Stored entries
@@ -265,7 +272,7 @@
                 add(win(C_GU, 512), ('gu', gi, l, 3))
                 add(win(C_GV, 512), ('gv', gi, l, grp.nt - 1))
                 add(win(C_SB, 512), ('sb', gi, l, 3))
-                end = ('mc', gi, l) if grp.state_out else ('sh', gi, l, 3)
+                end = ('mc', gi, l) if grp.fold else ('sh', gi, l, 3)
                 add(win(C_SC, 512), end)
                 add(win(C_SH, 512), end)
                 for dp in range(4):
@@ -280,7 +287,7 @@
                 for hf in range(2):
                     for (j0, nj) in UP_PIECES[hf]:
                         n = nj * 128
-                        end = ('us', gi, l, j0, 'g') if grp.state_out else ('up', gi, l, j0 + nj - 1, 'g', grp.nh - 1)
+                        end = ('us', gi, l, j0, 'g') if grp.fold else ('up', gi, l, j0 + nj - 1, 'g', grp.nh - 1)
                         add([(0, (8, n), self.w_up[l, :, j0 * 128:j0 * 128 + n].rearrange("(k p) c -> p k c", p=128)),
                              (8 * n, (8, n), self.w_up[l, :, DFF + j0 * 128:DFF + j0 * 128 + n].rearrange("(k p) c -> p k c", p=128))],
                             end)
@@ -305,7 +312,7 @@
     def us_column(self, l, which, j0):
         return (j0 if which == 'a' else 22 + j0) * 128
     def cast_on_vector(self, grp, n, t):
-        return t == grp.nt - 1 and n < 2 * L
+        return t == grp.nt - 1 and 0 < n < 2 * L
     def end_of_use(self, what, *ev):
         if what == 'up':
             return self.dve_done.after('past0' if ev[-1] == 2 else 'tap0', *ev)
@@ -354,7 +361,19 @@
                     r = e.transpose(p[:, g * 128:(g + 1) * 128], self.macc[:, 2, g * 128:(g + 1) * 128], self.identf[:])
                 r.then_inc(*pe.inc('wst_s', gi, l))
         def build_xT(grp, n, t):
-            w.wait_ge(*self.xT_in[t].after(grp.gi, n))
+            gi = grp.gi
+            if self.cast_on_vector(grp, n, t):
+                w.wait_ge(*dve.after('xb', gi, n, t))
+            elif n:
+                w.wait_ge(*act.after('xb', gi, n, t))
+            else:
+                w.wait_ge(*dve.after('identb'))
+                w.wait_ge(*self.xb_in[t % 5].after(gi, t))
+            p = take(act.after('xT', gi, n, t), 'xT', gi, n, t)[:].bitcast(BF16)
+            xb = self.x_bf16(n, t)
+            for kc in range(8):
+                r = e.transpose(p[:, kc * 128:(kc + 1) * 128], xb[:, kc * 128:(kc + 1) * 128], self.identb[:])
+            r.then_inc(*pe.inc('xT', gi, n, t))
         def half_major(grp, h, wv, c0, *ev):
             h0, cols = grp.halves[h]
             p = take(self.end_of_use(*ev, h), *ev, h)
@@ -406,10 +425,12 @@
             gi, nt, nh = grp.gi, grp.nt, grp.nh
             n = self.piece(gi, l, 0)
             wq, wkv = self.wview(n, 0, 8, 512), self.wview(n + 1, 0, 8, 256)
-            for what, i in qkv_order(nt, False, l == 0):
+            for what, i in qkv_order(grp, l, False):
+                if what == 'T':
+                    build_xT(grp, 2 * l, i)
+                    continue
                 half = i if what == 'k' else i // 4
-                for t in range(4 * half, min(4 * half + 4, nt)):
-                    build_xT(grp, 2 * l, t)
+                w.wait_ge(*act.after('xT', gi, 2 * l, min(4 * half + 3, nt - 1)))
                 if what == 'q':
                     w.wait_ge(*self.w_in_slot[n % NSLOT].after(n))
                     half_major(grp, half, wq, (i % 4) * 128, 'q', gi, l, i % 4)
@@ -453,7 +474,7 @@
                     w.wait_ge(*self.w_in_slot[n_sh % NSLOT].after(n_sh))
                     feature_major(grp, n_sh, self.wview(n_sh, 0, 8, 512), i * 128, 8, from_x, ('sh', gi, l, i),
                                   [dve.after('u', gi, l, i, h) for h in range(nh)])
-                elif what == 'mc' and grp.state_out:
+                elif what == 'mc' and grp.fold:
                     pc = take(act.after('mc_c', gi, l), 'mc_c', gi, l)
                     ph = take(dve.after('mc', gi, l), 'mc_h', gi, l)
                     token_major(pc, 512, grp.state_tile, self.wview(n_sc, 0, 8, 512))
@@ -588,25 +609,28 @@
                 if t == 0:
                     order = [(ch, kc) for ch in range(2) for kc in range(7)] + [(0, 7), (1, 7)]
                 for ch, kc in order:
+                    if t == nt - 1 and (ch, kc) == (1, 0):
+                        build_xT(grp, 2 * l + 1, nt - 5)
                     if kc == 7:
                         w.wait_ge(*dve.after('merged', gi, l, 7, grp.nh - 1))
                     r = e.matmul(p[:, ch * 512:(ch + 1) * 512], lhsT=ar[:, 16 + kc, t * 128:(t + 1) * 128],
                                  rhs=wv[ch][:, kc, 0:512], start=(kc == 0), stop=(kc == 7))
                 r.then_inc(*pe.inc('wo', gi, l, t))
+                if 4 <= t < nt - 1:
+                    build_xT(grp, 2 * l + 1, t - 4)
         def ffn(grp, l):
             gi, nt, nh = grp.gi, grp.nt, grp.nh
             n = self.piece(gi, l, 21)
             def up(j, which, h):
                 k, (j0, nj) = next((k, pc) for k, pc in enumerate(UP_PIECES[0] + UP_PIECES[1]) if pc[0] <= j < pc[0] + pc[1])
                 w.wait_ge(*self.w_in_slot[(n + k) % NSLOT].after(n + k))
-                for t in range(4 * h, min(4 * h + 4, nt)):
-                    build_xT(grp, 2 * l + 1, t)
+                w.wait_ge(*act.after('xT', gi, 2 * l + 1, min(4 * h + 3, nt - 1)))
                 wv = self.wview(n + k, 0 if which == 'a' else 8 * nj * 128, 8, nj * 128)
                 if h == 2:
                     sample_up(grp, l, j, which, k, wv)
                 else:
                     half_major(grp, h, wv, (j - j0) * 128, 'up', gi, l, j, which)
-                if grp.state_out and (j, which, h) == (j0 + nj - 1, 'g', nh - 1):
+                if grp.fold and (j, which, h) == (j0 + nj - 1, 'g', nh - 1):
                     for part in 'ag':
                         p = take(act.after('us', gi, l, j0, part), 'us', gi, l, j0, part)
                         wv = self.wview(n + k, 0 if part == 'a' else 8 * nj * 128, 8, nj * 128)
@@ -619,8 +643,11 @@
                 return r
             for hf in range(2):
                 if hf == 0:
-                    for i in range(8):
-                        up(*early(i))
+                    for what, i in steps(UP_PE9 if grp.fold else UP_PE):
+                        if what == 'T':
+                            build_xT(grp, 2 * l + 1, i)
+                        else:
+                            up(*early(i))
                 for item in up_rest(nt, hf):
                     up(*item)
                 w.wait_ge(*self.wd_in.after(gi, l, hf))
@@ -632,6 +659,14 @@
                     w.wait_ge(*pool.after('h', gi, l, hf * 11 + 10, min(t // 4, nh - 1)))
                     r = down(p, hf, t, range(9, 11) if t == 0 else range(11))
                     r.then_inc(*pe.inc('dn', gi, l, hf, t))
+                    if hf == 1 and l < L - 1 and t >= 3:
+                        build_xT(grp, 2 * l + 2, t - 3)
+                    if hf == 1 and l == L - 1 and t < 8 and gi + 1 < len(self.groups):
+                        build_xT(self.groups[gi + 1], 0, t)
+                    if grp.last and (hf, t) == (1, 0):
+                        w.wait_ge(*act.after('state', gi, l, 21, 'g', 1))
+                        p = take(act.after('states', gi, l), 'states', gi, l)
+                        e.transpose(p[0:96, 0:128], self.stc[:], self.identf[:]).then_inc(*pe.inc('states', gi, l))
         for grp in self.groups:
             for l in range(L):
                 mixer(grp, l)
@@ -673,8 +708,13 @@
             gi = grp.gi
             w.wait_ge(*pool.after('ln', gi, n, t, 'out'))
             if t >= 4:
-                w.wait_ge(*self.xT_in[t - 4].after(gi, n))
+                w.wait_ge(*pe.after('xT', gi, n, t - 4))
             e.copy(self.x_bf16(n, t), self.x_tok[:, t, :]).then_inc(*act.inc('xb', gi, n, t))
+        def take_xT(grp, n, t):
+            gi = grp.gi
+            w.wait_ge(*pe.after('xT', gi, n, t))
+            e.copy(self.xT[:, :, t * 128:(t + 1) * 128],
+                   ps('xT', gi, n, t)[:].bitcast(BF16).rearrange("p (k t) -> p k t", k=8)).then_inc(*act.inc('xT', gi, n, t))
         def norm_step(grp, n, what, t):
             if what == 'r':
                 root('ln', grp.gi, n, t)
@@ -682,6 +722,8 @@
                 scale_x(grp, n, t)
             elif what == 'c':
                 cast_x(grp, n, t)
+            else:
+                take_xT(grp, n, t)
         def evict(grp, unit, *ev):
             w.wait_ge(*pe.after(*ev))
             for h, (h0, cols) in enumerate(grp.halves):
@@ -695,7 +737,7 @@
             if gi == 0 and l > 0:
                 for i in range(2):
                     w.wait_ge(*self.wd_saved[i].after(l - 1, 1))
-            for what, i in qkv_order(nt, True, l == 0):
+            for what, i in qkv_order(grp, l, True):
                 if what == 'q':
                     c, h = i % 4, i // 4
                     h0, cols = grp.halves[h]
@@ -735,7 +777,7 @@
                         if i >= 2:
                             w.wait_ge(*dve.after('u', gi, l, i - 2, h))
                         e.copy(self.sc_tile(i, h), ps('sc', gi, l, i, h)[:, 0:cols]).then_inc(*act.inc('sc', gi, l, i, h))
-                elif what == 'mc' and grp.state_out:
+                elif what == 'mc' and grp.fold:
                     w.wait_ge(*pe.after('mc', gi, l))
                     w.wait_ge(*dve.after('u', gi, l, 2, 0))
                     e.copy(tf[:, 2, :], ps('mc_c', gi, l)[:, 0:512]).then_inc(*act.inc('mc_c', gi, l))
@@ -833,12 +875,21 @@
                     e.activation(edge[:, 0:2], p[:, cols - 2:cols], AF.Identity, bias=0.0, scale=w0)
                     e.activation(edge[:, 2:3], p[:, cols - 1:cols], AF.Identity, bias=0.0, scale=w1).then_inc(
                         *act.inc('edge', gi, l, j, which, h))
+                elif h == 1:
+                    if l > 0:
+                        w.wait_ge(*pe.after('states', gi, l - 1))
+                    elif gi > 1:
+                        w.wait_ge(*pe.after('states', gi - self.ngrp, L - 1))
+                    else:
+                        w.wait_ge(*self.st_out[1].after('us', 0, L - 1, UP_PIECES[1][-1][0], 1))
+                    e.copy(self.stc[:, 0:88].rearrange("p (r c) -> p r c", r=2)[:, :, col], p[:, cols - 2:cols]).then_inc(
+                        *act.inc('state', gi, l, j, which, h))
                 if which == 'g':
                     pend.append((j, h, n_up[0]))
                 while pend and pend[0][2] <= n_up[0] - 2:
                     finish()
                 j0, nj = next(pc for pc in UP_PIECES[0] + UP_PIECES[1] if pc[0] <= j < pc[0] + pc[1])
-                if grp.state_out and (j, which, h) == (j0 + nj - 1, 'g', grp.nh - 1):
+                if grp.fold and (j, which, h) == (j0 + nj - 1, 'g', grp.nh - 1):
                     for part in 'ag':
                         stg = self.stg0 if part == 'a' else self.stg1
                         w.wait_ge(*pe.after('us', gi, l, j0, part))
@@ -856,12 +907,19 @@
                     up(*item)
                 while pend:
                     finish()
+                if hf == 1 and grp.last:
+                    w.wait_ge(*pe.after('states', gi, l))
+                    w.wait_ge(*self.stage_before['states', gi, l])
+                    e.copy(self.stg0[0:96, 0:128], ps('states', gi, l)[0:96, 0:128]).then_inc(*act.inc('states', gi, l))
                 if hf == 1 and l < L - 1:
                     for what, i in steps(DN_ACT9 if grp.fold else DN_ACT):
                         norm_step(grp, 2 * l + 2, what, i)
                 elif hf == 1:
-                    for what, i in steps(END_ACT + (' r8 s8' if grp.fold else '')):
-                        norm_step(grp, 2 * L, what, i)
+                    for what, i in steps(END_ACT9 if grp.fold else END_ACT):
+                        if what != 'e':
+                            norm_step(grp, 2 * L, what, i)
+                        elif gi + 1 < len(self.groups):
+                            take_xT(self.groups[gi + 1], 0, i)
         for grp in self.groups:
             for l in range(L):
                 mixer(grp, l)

* [Task requirements]: Working down the entries above, count each line in which "bias" occurs, and state only the resulting number.

* [Exercise response]: 2